▼

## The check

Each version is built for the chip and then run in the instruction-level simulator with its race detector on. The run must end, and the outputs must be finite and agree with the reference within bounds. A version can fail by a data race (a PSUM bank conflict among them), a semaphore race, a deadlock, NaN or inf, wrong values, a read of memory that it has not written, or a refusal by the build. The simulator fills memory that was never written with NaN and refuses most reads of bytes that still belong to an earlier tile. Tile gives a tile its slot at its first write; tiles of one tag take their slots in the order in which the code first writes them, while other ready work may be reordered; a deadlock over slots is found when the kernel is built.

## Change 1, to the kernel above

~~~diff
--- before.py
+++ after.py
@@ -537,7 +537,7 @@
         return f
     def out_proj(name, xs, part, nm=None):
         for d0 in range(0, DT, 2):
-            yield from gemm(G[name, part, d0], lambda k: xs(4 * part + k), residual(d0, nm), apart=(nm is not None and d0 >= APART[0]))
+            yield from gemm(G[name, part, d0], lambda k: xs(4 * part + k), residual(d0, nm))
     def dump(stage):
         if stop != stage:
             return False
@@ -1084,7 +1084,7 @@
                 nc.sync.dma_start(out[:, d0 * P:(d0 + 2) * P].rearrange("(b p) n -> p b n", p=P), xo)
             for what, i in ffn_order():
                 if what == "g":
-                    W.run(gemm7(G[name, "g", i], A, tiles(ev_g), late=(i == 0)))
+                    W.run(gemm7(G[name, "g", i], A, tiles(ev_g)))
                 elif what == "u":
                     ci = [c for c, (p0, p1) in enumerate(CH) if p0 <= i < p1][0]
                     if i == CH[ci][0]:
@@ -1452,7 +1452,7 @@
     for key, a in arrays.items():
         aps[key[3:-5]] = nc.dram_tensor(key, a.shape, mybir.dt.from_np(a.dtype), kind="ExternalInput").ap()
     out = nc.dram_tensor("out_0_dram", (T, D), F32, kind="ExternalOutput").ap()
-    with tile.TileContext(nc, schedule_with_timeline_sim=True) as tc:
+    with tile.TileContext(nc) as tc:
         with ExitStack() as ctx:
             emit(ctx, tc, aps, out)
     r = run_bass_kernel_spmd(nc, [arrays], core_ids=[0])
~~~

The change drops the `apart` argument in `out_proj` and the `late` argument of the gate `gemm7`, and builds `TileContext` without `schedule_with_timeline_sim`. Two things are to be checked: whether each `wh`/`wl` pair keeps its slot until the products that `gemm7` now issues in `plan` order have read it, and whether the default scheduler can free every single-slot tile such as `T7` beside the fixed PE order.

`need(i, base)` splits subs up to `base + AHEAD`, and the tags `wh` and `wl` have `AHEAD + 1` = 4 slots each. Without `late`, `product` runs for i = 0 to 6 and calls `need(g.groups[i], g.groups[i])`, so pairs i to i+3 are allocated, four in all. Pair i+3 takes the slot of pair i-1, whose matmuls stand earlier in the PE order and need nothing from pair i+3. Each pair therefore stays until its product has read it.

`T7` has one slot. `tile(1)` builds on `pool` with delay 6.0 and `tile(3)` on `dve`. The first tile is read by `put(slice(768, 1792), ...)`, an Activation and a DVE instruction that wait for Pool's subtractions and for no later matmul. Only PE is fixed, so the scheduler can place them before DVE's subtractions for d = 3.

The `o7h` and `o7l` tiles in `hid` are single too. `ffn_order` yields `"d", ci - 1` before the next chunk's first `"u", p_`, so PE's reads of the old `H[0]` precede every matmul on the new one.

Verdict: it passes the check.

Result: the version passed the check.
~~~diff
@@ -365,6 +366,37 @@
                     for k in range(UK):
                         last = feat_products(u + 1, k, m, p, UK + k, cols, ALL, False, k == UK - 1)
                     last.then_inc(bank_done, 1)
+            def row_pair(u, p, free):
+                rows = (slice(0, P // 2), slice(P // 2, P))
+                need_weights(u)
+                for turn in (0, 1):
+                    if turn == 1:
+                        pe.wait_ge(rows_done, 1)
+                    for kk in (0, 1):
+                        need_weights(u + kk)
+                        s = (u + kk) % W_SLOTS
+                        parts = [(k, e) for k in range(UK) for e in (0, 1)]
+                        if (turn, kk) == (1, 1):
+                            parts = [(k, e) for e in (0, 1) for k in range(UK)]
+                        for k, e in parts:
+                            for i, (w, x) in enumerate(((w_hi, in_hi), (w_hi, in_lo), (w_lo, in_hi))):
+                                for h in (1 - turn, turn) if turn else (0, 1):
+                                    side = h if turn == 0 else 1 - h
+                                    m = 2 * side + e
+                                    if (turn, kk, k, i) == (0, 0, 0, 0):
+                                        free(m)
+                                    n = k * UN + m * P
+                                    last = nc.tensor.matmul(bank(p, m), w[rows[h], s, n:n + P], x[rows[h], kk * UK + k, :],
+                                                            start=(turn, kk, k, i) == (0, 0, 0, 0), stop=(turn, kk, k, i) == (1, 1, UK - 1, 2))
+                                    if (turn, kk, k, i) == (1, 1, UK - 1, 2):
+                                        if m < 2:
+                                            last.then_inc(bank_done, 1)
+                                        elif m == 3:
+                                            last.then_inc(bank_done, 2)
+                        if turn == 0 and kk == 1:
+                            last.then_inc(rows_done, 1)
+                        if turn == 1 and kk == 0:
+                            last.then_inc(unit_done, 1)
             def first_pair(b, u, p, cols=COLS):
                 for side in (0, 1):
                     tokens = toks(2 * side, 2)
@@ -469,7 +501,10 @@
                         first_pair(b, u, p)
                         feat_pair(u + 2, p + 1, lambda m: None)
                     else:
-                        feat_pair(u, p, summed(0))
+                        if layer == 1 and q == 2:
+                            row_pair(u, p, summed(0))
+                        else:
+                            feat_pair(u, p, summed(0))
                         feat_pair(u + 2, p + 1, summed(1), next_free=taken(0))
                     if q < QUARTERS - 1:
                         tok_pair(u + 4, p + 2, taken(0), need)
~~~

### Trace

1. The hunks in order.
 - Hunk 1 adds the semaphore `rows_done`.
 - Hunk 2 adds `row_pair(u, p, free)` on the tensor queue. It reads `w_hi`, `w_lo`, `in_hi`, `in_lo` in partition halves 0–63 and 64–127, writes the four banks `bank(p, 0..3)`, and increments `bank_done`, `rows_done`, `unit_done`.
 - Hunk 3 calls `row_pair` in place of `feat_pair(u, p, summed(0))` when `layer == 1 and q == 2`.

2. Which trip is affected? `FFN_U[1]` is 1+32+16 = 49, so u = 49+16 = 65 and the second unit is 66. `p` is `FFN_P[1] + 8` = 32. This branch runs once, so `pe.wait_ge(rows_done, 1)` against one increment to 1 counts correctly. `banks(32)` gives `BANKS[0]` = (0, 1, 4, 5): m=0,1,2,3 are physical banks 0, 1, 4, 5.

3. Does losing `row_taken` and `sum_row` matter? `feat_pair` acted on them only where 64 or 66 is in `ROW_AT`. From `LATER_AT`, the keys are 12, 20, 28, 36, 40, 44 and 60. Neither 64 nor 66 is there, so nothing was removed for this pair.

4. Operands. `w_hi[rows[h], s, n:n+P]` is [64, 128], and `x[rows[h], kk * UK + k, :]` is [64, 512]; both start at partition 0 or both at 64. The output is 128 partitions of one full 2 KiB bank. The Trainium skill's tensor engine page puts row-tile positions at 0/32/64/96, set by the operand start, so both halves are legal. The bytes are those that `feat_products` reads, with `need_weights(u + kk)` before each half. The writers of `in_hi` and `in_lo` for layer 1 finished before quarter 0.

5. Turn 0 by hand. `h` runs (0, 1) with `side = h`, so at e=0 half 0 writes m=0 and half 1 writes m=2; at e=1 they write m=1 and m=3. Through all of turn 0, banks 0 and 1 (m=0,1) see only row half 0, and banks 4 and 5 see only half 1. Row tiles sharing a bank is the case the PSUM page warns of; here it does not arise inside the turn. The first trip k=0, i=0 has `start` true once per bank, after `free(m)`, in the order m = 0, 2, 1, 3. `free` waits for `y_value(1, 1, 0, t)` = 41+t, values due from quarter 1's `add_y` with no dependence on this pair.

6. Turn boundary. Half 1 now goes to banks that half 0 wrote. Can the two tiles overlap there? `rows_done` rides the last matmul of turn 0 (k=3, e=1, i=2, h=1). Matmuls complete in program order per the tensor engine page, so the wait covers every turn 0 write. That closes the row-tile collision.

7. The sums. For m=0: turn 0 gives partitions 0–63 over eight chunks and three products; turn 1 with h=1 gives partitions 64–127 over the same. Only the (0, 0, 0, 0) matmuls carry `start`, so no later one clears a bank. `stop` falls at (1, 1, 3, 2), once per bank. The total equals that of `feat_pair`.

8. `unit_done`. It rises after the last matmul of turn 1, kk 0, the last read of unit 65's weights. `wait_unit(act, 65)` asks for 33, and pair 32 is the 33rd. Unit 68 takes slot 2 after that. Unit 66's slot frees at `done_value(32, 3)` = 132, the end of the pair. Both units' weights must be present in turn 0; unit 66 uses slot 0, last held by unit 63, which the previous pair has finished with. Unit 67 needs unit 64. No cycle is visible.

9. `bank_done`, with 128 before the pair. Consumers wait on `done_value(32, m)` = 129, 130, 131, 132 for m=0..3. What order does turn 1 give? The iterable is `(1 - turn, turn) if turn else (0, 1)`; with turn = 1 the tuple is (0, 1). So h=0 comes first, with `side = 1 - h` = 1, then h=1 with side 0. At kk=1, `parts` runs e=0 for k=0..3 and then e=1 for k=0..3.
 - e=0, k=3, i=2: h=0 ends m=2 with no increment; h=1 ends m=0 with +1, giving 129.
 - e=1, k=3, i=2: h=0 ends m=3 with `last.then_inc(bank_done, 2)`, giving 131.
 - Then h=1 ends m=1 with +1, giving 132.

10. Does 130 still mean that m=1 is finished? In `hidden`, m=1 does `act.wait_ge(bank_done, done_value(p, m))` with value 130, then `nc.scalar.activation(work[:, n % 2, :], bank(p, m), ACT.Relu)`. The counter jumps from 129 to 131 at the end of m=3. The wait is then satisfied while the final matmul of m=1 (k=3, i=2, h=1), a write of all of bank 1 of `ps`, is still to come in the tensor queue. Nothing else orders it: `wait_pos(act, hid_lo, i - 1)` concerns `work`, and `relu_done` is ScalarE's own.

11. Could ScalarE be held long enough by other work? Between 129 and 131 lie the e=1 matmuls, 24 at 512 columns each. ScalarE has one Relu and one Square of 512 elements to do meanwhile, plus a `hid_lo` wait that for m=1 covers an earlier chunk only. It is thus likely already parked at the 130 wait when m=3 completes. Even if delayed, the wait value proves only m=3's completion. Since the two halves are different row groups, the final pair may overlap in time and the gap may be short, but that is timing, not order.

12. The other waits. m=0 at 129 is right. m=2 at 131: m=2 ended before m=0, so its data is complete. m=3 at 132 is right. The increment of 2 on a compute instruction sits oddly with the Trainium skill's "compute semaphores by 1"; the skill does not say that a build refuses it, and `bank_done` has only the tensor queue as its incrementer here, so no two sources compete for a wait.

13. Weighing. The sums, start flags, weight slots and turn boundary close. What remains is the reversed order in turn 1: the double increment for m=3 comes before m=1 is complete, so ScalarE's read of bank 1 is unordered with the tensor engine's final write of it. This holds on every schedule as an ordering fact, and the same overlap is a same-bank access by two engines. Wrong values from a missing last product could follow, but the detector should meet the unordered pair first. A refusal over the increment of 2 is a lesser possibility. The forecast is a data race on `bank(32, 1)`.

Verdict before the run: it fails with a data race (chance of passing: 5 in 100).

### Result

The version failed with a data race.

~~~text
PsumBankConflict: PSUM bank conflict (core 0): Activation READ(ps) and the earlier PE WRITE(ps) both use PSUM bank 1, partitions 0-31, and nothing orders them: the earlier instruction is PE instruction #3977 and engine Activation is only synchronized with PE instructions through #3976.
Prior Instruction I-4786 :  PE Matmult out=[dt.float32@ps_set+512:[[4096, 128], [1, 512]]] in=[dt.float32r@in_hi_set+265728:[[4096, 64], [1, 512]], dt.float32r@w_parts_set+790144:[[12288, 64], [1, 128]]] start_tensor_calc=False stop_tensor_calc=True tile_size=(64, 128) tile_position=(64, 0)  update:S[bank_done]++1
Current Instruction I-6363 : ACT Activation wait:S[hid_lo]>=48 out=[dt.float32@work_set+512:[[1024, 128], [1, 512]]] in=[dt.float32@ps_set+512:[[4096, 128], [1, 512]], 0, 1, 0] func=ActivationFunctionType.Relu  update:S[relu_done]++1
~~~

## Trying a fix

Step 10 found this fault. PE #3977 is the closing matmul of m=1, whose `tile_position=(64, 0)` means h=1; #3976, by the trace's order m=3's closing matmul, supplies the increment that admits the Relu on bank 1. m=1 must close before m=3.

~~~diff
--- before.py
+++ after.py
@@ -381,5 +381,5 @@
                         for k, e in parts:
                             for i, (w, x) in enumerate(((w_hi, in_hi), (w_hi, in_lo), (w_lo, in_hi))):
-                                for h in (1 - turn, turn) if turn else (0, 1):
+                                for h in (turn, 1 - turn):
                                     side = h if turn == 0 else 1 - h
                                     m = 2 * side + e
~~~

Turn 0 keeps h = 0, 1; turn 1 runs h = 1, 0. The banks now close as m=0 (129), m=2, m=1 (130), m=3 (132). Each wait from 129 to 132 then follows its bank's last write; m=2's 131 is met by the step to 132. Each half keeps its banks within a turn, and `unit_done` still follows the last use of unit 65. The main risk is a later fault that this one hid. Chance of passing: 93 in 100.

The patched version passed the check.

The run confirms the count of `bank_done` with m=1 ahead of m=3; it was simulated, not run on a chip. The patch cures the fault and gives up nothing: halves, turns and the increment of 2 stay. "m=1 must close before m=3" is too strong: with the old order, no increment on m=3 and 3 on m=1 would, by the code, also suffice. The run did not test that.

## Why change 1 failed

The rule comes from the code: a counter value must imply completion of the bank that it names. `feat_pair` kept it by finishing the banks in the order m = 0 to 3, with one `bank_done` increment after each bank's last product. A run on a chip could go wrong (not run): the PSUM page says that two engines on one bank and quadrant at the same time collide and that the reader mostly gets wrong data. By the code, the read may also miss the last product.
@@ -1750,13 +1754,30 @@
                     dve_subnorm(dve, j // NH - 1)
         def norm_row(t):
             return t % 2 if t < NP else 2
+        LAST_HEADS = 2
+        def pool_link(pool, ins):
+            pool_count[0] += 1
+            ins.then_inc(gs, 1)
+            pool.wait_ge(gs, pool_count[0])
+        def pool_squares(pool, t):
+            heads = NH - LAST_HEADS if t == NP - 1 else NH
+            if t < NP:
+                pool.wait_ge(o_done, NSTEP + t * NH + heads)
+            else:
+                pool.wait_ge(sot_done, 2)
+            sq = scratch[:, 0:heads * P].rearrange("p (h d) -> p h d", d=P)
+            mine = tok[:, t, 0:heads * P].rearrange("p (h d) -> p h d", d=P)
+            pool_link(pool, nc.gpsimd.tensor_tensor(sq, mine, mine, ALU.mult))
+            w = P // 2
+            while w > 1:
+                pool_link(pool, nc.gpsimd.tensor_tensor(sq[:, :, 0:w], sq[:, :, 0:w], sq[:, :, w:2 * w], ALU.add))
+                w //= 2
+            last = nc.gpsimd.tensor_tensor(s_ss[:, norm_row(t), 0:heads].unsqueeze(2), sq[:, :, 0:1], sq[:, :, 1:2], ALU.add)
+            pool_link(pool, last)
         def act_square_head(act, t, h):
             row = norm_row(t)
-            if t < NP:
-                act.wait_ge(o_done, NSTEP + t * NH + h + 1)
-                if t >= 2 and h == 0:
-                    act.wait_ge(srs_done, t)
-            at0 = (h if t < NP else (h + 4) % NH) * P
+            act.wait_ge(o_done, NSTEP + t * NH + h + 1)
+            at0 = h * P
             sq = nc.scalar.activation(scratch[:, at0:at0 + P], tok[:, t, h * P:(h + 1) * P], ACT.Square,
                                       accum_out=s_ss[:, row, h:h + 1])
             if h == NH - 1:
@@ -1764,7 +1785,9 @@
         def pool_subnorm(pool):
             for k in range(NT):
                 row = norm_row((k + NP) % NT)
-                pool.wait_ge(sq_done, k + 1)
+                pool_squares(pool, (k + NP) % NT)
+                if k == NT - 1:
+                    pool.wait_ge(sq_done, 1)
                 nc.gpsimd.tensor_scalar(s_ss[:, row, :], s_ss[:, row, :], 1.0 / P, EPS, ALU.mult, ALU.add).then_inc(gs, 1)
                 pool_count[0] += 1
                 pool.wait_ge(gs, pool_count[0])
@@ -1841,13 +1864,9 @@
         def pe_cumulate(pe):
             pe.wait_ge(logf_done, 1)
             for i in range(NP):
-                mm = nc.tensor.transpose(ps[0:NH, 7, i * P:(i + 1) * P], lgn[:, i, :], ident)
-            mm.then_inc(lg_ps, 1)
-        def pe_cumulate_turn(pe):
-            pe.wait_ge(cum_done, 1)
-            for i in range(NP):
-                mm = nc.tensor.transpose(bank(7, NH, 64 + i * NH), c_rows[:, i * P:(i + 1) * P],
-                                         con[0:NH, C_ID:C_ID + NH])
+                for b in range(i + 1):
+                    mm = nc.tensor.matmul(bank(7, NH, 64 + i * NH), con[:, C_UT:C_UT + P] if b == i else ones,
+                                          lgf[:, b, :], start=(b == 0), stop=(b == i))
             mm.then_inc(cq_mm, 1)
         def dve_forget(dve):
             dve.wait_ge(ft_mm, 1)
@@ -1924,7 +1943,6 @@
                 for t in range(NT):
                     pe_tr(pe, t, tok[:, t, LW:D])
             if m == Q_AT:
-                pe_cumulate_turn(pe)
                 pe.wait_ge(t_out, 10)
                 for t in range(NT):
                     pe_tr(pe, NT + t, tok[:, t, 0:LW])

▲

> ASSIGNMENT
All lines in the data above from the one with "3. Does losing" through the one with "7. The sums." must be repeated exactly, and no others.

> SOLUTION FOR THIS PROBLEM
3. Does losing `row_taken` and `sum_row` matter? `feat_pair` acted on them only where 64 or 66 is in `ROW_AT`. From `LATER_AT`, the keys are 12, 20, 28, 36, 40, 44 and 60. Neither 64 nor 66 is there, so nothing was removed for this pair.

4. Operands. `w_hi[rows[h], s, n:n+P]` is [64, 128], and `x[rows[h], kk * UK + k, :]` is [64, 512]; both start at partition 0 or both at 64. The output is 128 partitions of one full 2 KiB bank. The Trainium skill's tensor engine page puts row-tile positions at 0/32/64/96, set by the operand start, so both halves are legal. The bytes are those that `feat_products` reads, with `need_weights(u + kk)` before each half. The writers of `in_hi` and `in_lo` for layer 1 finished before quarter 0.

5. Turn 0 by hand. `h` runs (0, 1) with `side = h`, so at e=0 half 0 writes m=0 and half 1 writes m=2; at e=1 they write m=1 and m=3. Through all of turn 0, banks 0 and 1 (m=0,1) see only row half 0, and banks 4 and 5 see only half 1. Row tiles sharing a bank is the case the PSUM page warns of; here it does not arise inside the turn. The first trip k=0, i=0 has `start` true once per bank, after `free(m)`, in the order m = 0, 2, 1, 3. `free` waits for `y_value(1, 1, 0, t)` = 41+t, values due from quarter 1's `add_y` with no dependence on this pair.

6. Turn boundary. Half 1 now goes to banks that half 0 wrote. Can the two tiles overlap there? `rows_done` rides the last matmul of turn 0 (k=3, e=1, i=2, h=1). Matmuls complete in program order per the tensor engine page, so the wait covers every turn 0 write. That closes the row-tile collision.

7. The sums. For m=0: turn 0 gives partitions 0–63 over eight chunks and three products; turn 1 with h=1 gives partitions 64–127 over the same. Only the (0, 0, 0, 0) matmuls carry `start`, so no later one clears a bank. `stop` falls at (1, 1, 3, 2), once per bank. The total equals that of `feat_pair`.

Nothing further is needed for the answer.